Exercise goal | Each line of the listing below containing the word "third" should be returned.

Supplied entries below:

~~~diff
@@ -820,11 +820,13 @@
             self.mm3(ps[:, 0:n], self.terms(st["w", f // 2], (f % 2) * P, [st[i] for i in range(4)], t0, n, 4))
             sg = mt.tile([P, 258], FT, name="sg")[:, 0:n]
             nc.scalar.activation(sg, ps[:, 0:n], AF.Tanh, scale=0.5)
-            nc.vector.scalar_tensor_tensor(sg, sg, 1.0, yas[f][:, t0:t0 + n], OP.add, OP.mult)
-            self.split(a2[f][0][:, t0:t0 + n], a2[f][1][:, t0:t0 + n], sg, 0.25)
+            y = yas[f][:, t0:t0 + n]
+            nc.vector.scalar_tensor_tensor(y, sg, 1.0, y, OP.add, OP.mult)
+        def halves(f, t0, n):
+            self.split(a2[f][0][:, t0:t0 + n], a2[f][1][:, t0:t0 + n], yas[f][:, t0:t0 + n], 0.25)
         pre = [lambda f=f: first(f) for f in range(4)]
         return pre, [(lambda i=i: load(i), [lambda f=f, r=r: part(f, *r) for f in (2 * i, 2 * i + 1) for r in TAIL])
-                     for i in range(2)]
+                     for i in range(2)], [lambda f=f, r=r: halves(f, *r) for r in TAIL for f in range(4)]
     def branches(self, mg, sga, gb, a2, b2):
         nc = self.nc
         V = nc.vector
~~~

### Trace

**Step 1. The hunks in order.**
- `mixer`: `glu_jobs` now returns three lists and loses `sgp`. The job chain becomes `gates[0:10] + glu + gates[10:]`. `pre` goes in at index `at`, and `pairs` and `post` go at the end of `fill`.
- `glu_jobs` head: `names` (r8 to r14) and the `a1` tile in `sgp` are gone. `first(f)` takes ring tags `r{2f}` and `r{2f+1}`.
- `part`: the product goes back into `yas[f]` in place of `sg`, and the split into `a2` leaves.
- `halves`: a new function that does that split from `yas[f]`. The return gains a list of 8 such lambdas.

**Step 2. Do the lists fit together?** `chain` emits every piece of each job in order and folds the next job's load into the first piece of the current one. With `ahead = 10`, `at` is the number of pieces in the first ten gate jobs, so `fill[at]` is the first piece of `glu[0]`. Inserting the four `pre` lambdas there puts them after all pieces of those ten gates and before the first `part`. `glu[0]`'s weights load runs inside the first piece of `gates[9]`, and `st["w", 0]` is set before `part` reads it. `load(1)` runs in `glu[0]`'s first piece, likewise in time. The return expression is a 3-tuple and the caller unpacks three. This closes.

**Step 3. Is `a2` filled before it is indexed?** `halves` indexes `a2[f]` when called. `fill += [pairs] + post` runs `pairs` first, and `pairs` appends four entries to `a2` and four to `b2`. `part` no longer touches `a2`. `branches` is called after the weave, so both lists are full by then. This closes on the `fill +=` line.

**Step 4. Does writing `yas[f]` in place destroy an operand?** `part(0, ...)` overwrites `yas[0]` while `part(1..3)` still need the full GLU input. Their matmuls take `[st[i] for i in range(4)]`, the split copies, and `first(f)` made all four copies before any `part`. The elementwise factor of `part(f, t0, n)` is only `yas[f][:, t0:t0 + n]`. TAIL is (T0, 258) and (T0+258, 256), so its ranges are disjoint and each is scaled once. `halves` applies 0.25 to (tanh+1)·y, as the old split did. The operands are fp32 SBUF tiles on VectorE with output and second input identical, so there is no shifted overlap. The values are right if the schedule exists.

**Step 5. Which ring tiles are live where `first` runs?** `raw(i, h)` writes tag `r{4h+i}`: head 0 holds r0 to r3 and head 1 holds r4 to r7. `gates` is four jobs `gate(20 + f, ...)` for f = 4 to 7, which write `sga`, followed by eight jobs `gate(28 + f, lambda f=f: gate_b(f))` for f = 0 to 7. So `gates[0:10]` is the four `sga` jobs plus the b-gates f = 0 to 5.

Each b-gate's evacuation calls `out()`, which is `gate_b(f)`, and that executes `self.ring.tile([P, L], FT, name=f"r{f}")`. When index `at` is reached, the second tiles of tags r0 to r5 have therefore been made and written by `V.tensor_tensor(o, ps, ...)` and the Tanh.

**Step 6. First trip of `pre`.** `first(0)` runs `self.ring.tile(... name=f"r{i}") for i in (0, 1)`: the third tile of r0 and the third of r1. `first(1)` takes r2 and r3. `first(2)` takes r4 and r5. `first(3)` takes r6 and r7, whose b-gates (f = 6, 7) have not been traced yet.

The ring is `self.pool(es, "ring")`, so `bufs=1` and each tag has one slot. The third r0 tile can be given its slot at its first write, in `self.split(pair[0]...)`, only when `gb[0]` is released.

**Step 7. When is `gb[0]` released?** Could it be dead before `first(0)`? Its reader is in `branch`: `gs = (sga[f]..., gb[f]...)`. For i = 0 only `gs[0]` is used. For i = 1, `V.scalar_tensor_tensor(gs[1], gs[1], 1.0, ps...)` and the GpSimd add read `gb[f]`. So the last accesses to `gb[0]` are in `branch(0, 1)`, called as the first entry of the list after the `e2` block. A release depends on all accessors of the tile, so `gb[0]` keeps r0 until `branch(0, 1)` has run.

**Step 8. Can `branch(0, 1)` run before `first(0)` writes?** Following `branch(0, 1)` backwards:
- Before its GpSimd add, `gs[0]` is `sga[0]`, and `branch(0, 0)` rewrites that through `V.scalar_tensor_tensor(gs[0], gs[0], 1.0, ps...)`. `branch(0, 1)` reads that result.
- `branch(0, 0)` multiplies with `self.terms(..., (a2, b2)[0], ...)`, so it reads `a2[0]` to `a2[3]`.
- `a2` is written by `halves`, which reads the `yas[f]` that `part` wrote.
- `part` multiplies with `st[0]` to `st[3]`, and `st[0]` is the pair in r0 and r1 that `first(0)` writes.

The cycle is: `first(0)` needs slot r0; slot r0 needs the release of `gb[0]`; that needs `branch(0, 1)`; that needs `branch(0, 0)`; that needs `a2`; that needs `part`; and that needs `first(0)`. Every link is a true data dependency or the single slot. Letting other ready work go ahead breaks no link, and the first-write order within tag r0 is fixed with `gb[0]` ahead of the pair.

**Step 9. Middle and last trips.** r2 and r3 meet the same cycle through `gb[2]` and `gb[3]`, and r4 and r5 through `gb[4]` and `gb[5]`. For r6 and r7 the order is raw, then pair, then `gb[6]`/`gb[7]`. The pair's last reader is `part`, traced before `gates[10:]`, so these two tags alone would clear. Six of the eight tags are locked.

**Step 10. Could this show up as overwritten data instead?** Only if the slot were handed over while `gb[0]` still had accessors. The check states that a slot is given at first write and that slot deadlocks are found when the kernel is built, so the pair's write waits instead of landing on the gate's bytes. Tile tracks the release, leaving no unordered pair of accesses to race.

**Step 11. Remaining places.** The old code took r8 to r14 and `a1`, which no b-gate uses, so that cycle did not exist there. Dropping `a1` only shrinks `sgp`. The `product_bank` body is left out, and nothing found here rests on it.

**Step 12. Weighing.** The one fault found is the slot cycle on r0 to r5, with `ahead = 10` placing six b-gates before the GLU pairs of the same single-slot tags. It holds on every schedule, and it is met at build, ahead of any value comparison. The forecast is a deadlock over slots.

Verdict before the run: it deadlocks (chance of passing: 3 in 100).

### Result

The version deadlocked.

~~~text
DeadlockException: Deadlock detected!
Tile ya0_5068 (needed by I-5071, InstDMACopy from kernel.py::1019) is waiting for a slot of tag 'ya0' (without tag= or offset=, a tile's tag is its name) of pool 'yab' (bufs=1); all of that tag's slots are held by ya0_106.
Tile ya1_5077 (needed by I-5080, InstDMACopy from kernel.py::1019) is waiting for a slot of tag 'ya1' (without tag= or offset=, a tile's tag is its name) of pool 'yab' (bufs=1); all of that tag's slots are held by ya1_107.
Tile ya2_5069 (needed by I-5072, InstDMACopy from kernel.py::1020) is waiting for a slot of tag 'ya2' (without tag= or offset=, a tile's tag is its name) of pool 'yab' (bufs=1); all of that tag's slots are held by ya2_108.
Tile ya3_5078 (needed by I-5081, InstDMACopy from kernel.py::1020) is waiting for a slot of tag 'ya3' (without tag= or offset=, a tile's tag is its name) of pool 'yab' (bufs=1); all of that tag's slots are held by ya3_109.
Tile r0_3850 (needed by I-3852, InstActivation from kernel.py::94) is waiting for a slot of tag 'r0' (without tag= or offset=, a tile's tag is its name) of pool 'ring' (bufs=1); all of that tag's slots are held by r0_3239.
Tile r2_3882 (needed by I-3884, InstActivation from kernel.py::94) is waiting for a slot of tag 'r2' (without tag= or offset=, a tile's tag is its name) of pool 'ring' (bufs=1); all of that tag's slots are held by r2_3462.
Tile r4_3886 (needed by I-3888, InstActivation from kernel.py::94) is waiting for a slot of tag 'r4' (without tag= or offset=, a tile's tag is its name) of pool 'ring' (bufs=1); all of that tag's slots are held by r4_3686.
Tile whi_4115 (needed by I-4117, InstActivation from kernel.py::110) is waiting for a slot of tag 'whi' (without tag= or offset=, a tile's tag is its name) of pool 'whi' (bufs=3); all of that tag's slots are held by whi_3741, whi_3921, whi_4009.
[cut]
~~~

End of Supplied entries.

Reply to the task |
**Step 6. First trip of `pre`.** `first(0)` runs `self.ring.tile(... name=f"r{i}") for i in (0, 1)`: the third tile of r0 and the third of r1. `first(1)` takes r2 and r3. `first(2)` takes r4 and r5. `first(3)` takes r6 and r7, whose b-gates (f = 6, 7) have not been traced yet.
The ring is `self.pool(es, "ring")`, so `bufs=1` and each tag has one slot. The third r0 tile can be given its slot at its first write, in `self.split(pair[0]...)`, only when `gb[0]` is released.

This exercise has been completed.